_ABOUT THIS TASK_
From the entries below, report only the number of lines that contain the word "lambda".

_INPUT MATERIAL_
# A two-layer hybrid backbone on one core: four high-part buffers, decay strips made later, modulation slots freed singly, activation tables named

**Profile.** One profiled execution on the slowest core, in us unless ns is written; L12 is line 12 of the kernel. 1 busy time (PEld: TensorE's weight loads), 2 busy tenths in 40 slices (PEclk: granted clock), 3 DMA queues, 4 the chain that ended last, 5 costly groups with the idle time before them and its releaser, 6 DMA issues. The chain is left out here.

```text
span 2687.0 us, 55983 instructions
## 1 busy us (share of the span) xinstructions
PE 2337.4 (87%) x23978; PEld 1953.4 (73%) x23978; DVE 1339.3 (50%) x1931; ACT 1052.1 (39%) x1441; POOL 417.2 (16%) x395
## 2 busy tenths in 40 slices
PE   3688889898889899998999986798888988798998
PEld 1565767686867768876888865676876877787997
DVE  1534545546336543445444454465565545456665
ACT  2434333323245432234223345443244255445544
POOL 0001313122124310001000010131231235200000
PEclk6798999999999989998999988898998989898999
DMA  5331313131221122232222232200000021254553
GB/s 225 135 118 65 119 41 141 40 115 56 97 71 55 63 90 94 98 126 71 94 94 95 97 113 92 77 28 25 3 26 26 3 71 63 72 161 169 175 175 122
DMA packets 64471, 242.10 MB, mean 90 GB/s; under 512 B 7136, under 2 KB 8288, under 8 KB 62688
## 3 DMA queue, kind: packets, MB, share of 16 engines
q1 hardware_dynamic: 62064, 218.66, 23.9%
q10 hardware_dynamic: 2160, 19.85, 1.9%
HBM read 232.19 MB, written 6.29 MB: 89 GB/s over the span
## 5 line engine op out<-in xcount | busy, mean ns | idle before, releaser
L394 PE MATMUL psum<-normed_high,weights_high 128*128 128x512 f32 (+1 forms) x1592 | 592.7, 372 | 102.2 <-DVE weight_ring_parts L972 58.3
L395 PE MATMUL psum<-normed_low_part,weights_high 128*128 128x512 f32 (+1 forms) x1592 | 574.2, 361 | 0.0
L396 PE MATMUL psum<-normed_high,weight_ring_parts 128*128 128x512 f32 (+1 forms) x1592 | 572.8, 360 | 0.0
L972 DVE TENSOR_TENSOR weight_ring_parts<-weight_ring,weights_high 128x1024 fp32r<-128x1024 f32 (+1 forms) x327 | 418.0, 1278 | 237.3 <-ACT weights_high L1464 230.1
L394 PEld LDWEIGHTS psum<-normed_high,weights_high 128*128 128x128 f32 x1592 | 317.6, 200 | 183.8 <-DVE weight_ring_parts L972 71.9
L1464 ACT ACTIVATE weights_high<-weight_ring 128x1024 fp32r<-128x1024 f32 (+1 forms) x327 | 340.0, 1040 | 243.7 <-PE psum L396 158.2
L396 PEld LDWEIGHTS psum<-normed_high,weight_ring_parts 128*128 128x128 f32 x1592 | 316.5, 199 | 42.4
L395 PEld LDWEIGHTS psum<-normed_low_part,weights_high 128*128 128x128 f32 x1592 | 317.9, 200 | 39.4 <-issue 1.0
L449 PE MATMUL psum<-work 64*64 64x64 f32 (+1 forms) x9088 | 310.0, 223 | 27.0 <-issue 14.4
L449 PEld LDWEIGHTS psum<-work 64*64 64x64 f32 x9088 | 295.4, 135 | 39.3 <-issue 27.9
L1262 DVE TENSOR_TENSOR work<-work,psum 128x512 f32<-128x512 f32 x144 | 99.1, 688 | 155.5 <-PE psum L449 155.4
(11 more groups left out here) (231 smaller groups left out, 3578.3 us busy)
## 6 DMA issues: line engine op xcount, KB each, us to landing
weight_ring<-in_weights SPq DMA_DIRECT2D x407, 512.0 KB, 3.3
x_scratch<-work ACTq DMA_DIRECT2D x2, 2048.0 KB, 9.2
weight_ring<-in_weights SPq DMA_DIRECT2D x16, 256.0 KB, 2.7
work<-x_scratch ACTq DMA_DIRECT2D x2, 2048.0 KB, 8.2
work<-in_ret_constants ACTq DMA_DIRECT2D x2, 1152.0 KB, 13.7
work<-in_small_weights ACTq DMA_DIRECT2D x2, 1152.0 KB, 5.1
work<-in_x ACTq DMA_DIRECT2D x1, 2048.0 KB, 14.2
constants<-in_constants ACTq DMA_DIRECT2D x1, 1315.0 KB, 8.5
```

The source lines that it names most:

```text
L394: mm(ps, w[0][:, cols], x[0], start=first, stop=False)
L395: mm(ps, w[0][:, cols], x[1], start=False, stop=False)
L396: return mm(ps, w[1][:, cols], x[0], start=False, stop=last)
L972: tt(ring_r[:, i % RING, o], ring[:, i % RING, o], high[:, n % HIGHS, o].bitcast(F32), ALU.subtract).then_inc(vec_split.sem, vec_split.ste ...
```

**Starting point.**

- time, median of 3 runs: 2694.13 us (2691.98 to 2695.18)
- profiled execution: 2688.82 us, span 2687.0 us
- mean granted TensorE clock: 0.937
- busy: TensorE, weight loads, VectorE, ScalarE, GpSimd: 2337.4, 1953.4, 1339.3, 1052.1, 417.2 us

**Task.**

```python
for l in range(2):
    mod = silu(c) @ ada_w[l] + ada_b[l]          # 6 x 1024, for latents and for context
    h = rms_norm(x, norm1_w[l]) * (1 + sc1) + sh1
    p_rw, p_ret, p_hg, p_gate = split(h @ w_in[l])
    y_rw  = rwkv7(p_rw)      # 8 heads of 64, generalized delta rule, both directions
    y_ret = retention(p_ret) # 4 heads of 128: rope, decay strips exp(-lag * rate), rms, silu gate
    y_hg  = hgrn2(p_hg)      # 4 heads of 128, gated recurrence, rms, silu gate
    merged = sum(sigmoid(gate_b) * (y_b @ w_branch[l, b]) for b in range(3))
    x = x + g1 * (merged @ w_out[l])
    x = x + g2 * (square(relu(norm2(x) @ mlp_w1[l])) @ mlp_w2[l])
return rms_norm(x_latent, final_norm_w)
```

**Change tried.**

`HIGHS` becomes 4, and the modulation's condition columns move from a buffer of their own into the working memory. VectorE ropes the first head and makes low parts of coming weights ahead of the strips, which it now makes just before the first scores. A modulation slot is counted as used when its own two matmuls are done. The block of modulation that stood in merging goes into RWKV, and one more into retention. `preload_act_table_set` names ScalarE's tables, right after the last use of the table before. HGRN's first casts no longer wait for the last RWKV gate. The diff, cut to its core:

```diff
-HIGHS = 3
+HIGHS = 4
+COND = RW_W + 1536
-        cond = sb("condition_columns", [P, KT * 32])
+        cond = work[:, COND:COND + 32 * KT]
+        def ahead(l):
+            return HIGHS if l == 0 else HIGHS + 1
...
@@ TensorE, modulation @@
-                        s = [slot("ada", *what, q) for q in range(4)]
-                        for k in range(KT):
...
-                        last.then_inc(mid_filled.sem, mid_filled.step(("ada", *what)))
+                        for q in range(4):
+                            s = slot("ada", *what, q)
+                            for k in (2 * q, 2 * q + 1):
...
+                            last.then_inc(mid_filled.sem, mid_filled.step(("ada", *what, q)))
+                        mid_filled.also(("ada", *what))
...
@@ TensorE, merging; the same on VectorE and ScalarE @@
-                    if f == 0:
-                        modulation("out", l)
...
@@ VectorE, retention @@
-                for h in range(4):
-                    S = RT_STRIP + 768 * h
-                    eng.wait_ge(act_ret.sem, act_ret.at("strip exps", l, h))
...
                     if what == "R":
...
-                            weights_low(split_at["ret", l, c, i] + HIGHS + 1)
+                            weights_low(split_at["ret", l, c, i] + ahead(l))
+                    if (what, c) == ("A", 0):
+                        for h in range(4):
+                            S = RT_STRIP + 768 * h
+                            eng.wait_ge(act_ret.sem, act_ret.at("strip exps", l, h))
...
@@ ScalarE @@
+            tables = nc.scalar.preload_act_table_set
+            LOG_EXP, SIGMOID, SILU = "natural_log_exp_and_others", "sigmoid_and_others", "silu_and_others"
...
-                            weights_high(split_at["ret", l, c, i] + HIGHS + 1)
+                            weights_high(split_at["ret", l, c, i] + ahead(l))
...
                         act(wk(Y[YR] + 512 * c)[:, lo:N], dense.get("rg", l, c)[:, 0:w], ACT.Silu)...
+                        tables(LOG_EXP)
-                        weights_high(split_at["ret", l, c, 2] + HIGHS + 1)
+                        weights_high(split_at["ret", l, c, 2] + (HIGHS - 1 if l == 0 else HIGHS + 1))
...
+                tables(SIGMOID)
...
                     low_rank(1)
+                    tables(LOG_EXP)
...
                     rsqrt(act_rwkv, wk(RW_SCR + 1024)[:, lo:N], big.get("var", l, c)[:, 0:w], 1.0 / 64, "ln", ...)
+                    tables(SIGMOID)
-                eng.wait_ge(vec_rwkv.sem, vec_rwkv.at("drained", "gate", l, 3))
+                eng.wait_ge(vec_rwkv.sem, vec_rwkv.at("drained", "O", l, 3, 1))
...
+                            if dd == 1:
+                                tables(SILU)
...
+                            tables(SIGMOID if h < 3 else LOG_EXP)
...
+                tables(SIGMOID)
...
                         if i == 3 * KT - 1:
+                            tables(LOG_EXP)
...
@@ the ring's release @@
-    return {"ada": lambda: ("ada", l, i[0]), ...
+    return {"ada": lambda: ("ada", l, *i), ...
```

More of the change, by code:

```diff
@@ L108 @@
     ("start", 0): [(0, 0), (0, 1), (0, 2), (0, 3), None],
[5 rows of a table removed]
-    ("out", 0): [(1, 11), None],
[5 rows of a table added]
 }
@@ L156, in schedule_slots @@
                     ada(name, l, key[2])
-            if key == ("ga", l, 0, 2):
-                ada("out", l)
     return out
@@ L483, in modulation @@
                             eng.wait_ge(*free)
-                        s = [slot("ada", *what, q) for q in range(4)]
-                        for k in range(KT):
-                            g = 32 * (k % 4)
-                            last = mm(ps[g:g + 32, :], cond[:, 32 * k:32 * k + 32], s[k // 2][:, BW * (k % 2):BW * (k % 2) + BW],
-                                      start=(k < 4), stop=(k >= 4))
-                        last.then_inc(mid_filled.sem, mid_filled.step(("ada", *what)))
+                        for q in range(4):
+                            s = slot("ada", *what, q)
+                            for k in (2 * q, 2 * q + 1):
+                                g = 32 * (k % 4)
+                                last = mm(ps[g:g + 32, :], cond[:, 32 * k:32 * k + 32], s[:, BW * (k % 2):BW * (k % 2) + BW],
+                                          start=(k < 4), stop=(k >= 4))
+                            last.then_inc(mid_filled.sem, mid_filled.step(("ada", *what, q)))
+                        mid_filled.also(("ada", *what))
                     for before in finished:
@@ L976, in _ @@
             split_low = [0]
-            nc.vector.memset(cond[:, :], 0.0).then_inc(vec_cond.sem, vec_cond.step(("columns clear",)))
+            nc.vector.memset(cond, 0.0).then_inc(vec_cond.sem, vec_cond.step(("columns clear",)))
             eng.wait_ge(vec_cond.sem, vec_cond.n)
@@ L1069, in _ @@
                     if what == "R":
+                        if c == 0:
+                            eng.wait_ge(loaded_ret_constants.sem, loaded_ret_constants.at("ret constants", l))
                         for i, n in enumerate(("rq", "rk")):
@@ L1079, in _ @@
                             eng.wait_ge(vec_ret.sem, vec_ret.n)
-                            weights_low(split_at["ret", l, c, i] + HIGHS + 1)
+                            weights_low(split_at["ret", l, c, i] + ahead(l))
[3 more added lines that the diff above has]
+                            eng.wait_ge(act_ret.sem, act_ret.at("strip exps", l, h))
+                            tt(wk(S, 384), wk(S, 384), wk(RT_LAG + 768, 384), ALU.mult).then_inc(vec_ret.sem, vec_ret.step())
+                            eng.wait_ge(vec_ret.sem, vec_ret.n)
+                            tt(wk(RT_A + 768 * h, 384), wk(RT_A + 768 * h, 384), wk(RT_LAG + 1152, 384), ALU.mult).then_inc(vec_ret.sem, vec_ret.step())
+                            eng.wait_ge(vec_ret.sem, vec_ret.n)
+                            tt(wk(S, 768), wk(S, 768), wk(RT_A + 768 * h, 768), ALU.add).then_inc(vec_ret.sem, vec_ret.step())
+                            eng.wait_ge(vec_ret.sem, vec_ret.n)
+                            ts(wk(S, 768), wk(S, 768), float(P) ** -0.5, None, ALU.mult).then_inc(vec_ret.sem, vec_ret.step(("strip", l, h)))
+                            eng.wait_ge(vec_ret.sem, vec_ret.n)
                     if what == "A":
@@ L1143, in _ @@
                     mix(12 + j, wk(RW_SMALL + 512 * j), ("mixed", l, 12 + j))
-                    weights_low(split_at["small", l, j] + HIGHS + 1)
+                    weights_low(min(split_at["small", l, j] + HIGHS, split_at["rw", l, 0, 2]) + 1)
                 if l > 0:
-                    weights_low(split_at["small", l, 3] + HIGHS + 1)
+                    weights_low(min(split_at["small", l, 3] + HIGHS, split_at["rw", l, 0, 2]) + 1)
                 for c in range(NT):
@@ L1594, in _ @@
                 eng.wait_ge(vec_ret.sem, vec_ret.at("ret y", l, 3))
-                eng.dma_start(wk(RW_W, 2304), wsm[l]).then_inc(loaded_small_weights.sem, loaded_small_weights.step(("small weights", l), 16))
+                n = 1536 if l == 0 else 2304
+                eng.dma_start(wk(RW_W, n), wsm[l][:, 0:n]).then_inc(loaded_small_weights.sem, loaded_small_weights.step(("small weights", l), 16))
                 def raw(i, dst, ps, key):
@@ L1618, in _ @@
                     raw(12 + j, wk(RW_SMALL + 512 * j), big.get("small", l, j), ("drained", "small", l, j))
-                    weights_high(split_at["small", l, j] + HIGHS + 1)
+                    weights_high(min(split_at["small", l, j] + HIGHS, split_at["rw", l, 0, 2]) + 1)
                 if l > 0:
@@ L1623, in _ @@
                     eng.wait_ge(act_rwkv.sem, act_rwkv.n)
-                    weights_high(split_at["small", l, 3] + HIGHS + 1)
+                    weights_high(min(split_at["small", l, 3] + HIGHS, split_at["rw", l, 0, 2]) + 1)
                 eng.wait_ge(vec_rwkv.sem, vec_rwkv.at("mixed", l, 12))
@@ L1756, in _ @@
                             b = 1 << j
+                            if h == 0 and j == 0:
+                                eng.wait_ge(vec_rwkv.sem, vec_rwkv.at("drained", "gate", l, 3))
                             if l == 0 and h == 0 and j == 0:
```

_ANSWER BOX_
2